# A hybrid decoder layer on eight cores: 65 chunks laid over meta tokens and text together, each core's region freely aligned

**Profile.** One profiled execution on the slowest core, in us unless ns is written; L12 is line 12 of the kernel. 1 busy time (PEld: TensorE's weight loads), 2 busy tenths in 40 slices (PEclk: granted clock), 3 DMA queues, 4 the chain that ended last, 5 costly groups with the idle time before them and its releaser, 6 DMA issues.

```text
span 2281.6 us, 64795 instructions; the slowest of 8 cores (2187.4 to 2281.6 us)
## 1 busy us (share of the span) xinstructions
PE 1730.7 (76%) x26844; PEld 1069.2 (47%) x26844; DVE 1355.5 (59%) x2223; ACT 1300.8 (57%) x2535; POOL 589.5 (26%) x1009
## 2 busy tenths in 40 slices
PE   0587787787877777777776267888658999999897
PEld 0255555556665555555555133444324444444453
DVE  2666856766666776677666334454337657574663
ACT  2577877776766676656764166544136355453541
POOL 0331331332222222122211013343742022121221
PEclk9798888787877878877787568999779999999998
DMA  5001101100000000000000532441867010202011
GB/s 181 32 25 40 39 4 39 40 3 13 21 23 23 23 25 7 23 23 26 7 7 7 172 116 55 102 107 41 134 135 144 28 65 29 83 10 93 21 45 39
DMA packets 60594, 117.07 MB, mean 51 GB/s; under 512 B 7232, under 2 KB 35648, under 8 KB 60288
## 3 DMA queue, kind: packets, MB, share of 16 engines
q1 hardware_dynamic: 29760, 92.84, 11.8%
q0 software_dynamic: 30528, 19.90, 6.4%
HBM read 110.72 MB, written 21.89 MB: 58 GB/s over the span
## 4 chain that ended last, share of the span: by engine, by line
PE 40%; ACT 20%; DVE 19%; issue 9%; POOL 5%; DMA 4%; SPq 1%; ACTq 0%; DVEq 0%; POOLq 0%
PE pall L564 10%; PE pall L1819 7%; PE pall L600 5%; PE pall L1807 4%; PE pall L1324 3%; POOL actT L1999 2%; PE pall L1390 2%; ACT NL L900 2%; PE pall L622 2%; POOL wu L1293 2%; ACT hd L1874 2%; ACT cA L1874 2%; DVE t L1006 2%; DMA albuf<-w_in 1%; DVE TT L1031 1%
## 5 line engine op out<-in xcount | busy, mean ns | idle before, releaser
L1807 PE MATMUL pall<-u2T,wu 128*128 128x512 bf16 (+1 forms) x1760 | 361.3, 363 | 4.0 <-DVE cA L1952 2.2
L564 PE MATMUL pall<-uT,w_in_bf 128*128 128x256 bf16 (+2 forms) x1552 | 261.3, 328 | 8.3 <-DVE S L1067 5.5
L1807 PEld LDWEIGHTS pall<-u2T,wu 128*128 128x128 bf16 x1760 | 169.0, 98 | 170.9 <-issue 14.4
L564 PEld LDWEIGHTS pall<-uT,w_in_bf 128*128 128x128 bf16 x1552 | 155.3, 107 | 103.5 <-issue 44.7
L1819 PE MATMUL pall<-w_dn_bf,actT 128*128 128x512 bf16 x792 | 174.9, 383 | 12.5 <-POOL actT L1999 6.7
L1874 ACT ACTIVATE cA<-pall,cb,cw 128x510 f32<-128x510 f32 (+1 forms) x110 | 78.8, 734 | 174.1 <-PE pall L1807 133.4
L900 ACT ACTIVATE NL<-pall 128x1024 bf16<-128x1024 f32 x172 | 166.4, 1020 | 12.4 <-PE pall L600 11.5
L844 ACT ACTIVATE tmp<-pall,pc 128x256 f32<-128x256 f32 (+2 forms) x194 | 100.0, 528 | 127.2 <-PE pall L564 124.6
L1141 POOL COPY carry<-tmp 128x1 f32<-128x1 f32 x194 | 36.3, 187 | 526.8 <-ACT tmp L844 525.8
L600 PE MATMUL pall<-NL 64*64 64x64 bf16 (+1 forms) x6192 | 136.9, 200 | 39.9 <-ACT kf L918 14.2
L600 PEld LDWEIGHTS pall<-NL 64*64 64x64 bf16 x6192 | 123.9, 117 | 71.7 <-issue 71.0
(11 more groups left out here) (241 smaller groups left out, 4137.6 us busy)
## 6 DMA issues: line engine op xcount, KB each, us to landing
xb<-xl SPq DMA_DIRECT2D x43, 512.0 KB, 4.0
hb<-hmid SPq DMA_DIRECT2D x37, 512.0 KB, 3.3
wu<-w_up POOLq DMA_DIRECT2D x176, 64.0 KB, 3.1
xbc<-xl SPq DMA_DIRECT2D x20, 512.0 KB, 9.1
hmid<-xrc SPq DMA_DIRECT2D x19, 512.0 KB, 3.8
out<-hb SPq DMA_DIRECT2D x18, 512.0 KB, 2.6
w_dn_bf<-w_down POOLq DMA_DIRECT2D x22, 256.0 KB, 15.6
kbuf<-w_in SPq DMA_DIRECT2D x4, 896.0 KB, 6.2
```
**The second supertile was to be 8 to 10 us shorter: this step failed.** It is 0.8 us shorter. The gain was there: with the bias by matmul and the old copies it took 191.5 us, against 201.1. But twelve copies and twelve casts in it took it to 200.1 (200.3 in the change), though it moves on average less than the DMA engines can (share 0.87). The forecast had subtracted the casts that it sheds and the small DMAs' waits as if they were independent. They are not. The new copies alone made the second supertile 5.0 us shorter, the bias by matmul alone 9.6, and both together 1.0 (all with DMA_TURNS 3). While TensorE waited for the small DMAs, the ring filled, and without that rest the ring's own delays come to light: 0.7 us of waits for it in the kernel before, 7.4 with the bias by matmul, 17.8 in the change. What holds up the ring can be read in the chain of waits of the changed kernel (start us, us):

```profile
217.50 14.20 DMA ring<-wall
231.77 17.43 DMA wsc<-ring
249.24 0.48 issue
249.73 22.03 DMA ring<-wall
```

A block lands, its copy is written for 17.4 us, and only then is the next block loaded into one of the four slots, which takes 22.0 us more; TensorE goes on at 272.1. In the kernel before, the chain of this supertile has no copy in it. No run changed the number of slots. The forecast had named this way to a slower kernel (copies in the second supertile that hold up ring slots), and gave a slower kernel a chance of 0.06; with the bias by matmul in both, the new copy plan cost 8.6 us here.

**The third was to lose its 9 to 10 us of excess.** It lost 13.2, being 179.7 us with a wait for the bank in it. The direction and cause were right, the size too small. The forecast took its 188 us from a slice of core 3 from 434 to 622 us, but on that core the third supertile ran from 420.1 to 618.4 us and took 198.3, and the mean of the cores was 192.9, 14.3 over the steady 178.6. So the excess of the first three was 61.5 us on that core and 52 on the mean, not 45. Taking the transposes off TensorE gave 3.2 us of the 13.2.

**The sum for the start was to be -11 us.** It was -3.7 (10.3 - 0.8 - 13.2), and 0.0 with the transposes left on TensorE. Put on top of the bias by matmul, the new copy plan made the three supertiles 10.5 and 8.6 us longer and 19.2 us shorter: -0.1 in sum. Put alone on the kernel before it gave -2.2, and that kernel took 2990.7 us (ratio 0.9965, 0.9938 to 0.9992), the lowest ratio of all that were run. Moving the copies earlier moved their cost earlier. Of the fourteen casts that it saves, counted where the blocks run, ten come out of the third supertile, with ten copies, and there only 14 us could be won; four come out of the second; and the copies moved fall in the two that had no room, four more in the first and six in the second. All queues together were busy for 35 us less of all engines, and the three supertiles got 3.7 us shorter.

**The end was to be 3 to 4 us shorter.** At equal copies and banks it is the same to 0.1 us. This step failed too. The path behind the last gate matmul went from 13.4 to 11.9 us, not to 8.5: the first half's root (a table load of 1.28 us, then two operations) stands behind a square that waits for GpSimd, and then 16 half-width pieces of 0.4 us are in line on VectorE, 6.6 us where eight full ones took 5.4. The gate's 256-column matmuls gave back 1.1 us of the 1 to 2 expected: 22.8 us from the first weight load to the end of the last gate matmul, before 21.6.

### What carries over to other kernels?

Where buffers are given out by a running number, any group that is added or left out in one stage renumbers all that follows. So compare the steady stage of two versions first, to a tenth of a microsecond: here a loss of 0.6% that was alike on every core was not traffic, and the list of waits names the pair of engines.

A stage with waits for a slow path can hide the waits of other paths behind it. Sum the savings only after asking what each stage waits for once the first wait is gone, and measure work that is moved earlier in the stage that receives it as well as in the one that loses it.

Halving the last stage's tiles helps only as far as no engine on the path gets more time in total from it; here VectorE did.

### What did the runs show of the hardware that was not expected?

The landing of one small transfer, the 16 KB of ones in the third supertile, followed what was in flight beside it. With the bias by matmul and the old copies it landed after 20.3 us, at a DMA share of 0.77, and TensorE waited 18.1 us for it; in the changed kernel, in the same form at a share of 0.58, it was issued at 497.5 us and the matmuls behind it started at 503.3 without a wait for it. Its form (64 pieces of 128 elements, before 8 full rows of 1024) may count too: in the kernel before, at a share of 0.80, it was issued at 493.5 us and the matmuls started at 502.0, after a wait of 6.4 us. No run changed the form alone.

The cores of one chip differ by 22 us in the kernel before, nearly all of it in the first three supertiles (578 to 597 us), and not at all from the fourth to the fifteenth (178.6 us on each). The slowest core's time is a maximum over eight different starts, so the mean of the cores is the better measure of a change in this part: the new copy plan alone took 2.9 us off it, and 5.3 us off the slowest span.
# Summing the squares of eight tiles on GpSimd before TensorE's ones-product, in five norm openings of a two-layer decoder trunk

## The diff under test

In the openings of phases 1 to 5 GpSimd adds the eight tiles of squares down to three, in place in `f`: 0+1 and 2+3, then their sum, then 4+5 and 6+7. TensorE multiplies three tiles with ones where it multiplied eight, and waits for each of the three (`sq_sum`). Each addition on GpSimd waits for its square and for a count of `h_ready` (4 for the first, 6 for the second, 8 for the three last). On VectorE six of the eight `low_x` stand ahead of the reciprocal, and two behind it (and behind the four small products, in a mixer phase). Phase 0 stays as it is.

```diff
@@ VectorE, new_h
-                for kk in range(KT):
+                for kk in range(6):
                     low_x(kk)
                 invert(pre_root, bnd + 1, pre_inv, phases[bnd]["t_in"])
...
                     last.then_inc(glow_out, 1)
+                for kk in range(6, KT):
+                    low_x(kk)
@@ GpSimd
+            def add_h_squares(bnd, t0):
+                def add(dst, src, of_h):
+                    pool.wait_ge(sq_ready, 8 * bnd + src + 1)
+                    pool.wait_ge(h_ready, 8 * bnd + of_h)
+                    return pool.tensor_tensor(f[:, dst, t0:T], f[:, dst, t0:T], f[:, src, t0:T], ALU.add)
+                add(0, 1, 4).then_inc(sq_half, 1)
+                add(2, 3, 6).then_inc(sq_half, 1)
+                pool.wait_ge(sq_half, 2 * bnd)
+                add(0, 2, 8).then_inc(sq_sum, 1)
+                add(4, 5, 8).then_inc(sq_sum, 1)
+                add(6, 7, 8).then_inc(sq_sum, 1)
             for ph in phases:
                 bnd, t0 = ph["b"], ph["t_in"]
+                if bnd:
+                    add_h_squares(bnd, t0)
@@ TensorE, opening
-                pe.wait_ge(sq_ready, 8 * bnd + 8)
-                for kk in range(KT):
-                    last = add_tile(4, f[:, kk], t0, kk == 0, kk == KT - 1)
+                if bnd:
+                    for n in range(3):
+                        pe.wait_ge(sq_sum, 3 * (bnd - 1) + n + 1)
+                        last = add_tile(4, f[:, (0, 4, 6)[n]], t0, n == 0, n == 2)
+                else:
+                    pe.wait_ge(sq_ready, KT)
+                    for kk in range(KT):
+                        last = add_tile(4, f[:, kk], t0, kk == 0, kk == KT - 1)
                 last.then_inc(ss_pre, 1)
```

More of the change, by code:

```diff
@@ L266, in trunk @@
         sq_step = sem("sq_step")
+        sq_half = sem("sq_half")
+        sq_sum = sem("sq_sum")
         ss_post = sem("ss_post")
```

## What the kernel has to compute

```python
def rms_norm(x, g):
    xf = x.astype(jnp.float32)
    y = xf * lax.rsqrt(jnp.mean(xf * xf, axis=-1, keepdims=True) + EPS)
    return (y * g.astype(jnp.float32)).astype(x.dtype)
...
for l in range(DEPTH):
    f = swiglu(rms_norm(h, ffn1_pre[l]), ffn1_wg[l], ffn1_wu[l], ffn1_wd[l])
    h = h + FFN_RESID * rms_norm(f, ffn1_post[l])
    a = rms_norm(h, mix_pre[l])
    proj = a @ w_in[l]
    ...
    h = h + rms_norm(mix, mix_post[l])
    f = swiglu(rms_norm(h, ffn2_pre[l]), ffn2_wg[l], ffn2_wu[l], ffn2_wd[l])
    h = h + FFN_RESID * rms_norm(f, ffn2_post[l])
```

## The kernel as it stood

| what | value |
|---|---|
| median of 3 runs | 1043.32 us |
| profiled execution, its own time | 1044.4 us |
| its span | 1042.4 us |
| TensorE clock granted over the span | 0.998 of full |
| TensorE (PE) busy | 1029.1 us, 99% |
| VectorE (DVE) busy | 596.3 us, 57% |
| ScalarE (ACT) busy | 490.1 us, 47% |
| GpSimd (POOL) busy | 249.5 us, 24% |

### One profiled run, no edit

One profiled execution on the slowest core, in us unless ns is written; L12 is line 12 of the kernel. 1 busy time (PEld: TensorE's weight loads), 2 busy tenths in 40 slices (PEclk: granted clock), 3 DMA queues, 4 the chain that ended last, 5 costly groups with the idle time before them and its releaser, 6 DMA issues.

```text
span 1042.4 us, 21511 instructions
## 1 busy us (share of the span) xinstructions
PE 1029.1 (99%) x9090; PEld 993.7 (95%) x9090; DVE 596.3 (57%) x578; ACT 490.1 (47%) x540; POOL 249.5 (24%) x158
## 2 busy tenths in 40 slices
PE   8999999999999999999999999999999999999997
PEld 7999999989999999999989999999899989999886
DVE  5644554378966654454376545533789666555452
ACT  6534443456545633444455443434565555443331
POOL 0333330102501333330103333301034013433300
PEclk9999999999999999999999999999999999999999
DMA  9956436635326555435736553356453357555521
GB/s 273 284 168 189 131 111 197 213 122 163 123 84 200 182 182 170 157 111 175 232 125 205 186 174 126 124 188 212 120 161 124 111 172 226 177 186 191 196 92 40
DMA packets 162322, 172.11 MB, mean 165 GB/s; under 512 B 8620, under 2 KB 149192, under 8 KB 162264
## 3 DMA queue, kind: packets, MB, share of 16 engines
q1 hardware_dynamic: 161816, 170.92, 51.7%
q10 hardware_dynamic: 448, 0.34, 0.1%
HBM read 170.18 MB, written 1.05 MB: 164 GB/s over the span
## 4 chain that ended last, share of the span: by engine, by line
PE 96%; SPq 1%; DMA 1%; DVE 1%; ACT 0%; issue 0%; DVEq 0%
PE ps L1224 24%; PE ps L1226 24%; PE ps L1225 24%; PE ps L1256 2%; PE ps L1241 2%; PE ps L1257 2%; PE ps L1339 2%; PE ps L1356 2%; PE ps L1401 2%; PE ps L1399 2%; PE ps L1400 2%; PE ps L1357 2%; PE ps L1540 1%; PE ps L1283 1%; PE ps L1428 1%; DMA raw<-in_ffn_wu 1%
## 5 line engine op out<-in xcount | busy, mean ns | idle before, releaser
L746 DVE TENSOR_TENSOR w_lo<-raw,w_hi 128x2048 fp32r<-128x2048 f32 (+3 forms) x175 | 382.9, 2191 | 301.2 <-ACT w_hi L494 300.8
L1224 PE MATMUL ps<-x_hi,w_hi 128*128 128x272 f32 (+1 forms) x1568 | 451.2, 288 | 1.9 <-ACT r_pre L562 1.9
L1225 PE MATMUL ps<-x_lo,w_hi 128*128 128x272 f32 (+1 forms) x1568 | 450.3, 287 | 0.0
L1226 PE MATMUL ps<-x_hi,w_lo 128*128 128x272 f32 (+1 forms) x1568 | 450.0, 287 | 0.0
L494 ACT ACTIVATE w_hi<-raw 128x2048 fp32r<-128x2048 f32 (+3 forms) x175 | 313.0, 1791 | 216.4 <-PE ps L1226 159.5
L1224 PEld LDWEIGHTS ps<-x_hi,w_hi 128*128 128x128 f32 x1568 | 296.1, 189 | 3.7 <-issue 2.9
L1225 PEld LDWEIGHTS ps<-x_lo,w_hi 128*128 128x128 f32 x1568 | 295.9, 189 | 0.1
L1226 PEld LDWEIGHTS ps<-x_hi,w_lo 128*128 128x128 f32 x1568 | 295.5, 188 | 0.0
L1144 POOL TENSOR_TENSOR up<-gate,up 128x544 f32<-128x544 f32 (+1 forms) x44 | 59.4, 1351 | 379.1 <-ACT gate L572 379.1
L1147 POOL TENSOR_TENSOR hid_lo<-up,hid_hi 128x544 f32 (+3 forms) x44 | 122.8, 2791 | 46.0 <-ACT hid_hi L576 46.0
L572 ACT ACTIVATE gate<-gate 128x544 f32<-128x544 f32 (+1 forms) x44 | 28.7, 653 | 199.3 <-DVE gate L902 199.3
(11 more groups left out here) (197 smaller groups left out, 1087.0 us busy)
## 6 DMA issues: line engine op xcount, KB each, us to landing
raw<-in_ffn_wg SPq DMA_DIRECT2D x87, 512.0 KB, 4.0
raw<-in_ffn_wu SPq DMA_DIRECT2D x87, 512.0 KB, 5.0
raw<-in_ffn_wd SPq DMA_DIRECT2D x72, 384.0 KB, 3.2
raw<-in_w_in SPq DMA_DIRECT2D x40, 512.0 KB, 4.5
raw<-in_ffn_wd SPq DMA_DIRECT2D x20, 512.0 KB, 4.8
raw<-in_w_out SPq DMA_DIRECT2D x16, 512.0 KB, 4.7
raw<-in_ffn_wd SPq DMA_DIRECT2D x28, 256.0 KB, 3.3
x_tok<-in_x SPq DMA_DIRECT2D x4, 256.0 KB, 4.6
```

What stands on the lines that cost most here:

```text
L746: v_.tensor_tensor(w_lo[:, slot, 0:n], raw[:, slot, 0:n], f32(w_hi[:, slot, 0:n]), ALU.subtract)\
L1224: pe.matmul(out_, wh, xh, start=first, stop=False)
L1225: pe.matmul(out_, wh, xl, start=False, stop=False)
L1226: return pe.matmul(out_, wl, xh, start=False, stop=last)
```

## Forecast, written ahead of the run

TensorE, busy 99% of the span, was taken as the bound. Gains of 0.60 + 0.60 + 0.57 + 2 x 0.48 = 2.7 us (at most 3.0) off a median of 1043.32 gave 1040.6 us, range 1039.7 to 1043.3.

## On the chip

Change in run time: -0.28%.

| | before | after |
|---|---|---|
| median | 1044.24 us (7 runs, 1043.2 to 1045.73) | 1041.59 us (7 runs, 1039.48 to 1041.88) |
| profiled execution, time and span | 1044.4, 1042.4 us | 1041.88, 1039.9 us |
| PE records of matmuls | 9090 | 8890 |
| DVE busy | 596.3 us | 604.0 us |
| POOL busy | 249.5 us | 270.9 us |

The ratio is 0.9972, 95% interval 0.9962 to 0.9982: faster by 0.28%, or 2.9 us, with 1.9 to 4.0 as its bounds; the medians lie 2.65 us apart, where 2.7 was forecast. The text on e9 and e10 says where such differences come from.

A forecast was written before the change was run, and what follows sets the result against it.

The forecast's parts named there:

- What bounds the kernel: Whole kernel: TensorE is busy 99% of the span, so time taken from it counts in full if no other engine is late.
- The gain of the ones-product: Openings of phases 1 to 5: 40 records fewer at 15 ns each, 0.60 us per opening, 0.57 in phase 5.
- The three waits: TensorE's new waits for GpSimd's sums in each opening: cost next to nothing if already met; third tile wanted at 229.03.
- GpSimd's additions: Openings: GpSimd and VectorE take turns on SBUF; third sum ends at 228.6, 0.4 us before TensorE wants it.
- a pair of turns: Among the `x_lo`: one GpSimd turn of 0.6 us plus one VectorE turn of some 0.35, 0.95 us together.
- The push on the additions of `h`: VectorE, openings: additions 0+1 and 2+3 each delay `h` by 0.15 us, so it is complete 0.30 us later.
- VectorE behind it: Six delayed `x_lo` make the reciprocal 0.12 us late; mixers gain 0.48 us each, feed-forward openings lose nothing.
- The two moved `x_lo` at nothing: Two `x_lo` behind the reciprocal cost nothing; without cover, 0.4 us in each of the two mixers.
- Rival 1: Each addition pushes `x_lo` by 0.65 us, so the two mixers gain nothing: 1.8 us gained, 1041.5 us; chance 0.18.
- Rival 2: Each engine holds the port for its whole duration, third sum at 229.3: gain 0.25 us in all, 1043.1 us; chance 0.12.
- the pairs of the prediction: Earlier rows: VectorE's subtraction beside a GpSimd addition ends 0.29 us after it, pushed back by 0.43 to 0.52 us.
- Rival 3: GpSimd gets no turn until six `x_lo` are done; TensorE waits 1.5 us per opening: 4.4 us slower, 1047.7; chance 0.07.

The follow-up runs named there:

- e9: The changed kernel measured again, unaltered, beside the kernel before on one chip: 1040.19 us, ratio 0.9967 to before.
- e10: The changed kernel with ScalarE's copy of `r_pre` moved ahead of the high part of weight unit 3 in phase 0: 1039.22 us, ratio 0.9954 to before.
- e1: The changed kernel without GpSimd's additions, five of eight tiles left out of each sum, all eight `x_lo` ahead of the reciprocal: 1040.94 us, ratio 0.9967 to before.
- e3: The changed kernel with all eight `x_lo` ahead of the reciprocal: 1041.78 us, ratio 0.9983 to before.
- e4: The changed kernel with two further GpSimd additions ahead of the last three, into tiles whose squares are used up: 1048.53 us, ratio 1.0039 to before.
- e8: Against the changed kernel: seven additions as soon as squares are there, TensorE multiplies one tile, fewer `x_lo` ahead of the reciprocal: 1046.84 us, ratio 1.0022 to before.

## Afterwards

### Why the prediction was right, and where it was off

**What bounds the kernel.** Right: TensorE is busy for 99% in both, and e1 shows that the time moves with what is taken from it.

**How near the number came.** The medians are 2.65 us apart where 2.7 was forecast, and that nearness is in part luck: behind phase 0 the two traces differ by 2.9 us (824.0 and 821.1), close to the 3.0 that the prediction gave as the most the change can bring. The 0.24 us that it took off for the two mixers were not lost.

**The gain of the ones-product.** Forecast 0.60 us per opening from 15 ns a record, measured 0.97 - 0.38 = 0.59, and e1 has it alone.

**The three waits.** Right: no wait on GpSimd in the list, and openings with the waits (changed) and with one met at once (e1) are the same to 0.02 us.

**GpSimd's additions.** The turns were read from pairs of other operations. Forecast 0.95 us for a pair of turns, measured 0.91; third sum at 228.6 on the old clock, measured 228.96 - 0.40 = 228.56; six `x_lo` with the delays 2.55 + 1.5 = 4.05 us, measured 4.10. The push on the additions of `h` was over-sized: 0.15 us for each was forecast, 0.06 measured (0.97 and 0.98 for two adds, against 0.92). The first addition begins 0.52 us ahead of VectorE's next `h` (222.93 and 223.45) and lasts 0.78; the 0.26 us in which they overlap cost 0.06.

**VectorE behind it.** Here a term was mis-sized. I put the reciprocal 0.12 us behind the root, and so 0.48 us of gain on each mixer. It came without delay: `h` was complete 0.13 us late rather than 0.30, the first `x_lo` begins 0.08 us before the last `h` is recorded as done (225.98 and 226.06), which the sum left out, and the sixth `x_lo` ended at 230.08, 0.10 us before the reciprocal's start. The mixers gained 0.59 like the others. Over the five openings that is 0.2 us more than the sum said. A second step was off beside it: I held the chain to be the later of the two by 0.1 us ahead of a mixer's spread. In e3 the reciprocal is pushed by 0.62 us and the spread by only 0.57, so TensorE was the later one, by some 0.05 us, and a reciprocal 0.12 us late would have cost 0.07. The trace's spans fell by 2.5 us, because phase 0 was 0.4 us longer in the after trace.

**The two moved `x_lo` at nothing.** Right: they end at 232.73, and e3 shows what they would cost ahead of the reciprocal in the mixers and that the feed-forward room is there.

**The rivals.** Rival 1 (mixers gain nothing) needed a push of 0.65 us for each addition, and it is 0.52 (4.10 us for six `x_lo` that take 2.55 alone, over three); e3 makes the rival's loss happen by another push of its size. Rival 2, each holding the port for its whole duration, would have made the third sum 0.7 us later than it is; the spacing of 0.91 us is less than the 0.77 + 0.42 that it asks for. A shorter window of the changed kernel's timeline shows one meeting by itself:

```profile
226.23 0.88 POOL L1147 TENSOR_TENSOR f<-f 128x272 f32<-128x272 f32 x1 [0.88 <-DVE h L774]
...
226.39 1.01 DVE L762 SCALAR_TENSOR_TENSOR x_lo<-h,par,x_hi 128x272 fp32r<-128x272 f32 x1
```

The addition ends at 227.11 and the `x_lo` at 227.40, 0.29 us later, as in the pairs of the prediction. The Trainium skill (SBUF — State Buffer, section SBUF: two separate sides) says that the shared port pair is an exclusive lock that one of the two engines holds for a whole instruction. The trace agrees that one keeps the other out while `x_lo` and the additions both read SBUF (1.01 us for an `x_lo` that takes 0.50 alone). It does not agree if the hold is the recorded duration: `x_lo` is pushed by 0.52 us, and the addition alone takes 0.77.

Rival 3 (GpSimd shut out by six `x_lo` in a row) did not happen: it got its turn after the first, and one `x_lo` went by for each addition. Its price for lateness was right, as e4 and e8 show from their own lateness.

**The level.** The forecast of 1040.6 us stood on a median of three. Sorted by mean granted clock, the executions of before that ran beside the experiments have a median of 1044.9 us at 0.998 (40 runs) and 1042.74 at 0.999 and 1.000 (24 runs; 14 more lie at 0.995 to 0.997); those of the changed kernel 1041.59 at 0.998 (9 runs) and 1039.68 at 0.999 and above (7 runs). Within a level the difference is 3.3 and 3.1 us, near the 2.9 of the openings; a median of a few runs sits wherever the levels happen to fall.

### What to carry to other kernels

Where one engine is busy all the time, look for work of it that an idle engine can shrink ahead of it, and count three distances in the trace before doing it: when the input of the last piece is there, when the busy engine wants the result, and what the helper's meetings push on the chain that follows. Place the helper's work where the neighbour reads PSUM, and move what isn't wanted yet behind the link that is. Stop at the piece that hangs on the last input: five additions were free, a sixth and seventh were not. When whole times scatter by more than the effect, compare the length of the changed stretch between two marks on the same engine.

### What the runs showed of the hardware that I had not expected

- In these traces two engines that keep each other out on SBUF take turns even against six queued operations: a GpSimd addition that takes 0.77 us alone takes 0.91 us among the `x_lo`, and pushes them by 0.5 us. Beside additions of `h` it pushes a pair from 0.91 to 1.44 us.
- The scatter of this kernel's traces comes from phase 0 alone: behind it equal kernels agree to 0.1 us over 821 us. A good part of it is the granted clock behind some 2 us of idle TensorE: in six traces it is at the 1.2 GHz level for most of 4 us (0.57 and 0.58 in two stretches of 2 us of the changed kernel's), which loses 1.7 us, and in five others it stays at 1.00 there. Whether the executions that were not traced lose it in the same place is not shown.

(What is expected) Of the entries above, transcribe exactly those lines that fall between the line containing "1039.9 us |" and the line containing "The ratio is", together with those two lines.

(The completed task)
| profiled execution, time and span | 1044.4, 1042.4 us | 1041.88, 1039.9 us |
| PE records of matmuls | 9090 | 8890 |
| DVE busy | 596.3 us | 604.0 us |
| POOL busy | 249.5 us | 270.9 us |

The ratio is 0.9972, 95% interval 0.9962 to 0.9982: faster by 0.28%, or 2.9 us, with 1.9 to 4.0 as its bounds; the medians lie 2.65 us apart, where 2.7 was forecast. The text on e9 and e10 says where such differences come from.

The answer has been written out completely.